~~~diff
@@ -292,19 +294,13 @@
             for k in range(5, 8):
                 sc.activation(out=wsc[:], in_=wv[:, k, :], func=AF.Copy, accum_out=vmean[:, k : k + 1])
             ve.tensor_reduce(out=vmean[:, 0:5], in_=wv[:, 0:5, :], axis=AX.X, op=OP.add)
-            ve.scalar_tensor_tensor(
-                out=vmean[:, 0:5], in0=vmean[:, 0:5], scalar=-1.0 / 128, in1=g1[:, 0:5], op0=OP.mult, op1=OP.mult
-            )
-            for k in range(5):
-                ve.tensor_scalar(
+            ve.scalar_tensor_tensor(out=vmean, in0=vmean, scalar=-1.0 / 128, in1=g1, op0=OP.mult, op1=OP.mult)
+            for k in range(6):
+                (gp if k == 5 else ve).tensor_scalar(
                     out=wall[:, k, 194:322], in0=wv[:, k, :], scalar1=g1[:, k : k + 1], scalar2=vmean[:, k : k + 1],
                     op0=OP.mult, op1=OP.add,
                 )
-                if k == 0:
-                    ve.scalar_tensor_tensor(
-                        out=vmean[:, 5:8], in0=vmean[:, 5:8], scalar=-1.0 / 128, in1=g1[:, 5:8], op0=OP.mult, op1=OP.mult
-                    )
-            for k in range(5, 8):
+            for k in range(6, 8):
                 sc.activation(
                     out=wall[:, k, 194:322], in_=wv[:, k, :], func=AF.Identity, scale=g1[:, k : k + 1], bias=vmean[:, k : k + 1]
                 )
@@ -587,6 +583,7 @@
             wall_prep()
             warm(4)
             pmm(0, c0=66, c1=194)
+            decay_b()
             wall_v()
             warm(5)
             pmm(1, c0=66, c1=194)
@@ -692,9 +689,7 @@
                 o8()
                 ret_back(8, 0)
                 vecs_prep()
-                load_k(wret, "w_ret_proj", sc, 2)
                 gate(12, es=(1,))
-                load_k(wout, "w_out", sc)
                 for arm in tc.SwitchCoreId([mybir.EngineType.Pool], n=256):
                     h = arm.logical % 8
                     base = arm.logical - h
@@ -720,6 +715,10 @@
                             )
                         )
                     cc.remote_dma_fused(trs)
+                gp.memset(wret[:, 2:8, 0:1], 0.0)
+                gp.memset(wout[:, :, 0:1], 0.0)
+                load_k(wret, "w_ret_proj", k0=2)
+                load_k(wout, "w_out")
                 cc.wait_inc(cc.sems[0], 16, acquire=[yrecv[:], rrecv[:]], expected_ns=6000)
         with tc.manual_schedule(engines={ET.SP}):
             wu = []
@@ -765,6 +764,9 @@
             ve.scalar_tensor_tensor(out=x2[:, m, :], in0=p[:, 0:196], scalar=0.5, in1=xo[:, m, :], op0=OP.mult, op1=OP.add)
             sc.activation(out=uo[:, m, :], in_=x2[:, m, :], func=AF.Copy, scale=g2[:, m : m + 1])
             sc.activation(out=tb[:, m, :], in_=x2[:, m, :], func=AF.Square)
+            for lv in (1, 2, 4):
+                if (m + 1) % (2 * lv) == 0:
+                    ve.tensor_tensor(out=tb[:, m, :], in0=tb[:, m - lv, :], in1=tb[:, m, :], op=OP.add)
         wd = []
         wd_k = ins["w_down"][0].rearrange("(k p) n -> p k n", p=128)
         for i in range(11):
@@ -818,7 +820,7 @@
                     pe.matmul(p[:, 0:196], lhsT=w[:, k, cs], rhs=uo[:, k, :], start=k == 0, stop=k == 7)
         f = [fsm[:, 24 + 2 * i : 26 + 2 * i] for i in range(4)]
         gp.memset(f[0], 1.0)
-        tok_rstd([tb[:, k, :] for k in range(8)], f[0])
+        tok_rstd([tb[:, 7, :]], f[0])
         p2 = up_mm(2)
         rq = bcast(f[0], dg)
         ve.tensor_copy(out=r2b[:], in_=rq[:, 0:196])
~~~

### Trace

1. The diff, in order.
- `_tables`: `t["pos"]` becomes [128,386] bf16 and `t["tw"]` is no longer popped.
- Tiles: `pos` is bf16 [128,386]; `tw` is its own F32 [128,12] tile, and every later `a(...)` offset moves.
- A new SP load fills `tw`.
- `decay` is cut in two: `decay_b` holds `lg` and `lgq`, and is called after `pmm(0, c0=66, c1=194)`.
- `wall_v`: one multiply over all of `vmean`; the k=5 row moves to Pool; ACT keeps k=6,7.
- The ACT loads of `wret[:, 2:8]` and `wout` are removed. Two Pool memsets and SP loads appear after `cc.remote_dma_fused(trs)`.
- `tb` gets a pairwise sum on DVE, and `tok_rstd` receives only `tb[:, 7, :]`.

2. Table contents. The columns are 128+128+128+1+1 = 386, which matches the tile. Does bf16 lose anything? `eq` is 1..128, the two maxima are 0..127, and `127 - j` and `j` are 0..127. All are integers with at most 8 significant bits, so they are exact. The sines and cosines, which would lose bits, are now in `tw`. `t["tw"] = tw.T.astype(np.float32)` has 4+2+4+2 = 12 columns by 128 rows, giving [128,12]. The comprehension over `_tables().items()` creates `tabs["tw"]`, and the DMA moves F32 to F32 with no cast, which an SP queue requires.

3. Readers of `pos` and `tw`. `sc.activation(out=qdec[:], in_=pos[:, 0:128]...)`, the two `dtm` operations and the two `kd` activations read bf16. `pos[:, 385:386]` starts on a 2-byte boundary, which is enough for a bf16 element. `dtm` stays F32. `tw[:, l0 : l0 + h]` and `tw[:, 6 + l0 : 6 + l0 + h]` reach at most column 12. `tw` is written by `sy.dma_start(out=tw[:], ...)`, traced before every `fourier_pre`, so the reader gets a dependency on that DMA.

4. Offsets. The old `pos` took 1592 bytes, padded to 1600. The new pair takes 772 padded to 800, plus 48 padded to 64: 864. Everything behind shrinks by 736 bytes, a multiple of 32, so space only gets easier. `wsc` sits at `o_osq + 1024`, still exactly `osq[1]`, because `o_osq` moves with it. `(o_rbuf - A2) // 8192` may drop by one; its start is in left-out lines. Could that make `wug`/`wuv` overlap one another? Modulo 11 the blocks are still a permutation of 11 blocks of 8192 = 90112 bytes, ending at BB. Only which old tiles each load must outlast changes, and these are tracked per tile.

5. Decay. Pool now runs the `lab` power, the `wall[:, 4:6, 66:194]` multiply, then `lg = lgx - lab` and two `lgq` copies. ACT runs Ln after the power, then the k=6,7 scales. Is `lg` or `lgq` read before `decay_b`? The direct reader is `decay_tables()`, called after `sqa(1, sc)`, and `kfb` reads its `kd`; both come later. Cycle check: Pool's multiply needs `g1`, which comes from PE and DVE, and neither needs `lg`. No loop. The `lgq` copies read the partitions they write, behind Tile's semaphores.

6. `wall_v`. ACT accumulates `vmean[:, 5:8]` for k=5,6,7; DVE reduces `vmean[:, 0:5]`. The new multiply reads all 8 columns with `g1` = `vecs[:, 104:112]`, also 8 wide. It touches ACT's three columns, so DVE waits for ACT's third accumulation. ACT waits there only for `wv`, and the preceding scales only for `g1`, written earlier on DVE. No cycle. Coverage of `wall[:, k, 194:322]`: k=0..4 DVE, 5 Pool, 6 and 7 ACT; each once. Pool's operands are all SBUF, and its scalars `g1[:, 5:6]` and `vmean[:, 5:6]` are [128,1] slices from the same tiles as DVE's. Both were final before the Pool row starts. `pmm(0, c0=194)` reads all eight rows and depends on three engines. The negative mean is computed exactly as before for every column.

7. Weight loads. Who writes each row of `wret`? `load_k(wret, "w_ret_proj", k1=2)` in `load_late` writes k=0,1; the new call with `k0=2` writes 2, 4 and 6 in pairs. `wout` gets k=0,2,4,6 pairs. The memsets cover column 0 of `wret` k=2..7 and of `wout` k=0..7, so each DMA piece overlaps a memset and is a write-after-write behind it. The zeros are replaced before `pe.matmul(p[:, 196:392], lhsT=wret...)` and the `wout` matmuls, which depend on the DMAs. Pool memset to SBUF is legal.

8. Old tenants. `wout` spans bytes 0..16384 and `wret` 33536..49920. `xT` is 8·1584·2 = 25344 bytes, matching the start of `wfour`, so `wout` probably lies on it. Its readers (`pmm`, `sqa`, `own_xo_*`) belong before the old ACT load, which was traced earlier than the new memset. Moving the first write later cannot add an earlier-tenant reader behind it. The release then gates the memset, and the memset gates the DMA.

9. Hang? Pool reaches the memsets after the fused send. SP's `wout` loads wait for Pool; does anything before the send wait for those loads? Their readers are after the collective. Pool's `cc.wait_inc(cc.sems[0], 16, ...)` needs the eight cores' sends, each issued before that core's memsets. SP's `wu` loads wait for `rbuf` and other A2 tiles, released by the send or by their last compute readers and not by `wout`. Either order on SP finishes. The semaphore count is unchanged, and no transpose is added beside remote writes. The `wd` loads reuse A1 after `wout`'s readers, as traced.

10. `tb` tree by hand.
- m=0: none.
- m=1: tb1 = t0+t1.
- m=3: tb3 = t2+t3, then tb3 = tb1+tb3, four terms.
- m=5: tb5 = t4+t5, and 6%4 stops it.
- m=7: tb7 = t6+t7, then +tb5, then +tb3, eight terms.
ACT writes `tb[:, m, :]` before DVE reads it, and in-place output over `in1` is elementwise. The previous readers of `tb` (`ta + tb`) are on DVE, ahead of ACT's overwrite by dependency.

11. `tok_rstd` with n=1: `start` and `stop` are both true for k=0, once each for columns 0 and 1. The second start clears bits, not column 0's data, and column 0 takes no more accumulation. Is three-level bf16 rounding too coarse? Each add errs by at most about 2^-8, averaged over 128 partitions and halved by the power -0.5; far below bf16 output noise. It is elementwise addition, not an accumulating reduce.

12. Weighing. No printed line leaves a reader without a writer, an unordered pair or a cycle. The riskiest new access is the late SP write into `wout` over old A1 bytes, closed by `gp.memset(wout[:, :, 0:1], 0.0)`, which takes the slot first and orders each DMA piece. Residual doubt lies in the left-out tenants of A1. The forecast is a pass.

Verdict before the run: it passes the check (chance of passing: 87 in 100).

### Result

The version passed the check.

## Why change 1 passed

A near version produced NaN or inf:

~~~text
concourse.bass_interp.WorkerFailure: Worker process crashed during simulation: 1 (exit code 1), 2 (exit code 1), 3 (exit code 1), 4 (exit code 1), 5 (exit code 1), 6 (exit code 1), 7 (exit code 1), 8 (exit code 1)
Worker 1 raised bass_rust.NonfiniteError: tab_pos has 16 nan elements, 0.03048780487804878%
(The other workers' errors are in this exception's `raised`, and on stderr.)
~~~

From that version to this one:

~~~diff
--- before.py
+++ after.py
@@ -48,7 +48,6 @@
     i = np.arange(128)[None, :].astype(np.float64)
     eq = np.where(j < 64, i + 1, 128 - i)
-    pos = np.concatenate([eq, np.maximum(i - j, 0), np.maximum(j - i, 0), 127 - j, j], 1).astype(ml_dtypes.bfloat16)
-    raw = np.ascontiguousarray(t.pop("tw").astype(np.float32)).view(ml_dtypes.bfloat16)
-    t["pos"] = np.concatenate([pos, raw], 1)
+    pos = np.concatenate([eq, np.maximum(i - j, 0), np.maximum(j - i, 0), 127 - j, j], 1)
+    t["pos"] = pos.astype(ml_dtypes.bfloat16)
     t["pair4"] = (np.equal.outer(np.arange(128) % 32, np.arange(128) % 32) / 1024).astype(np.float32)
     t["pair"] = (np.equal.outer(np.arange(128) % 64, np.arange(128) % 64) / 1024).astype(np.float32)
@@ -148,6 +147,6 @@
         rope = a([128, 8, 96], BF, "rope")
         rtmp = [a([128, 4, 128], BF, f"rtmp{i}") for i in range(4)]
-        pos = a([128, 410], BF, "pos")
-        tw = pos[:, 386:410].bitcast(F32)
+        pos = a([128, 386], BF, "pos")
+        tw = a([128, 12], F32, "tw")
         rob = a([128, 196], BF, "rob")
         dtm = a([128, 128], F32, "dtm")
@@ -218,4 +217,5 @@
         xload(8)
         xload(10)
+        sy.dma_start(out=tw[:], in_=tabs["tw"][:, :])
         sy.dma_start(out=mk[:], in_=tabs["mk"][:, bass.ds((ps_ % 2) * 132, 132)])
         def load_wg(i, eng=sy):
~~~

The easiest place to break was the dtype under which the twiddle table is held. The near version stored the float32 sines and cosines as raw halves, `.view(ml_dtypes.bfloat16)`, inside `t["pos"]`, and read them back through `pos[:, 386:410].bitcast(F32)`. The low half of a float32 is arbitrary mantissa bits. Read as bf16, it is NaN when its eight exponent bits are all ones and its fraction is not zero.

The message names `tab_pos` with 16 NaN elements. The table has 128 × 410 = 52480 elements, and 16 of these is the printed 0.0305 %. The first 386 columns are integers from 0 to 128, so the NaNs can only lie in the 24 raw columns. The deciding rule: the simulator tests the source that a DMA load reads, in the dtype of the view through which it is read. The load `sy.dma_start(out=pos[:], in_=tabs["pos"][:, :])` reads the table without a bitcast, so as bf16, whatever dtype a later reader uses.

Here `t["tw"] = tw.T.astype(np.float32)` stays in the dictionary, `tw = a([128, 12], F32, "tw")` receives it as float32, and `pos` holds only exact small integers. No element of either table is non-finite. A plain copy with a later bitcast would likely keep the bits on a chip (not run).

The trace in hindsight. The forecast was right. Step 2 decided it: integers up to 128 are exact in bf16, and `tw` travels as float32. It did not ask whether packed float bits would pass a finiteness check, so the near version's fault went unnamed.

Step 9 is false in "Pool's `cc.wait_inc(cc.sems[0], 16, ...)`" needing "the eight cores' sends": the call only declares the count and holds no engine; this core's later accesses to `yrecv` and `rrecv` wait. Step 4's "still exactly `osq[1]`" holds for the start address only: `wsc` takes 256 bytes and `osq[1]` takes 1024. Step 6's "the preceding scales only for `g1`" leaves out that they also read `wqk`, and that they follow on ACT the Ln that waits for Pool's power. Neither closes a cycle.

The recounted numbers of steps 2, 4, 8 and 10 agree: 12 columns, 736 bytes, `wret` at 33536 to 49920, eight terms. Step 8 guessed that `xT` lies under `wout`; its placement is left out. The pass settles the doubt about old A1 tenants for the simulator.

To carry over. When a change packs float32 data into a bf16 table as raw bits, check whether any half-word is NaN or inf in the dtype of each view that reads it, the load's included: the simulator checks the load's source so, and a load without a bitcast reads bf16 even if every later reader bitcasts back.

-=-=-=-=-

Copy out each line of the data containing the string "output".

**Answer for the task:**
ACT writes `tb[:, m, :]` before DVE reads it, and in-place output over `in1` is elementwise. The previous readers of `tb` (`ta + tb`) are on DVE, ahead of ACT's overwrite by dependency.
11. `tok_rstd` with n=1: `start` and `stop` are both true for k=0, once each for columns 0 and 1. The second start clears bits, not column 0's data, and column 0 takes no more accumulation. Is three-level bf16 rounding too coarse? Each add errs by at most about 2^-8, averaged over 128 partitions and halved by the power -0.5; far below bf16 output noise. It is elementwise addition, not an accumulating reduce.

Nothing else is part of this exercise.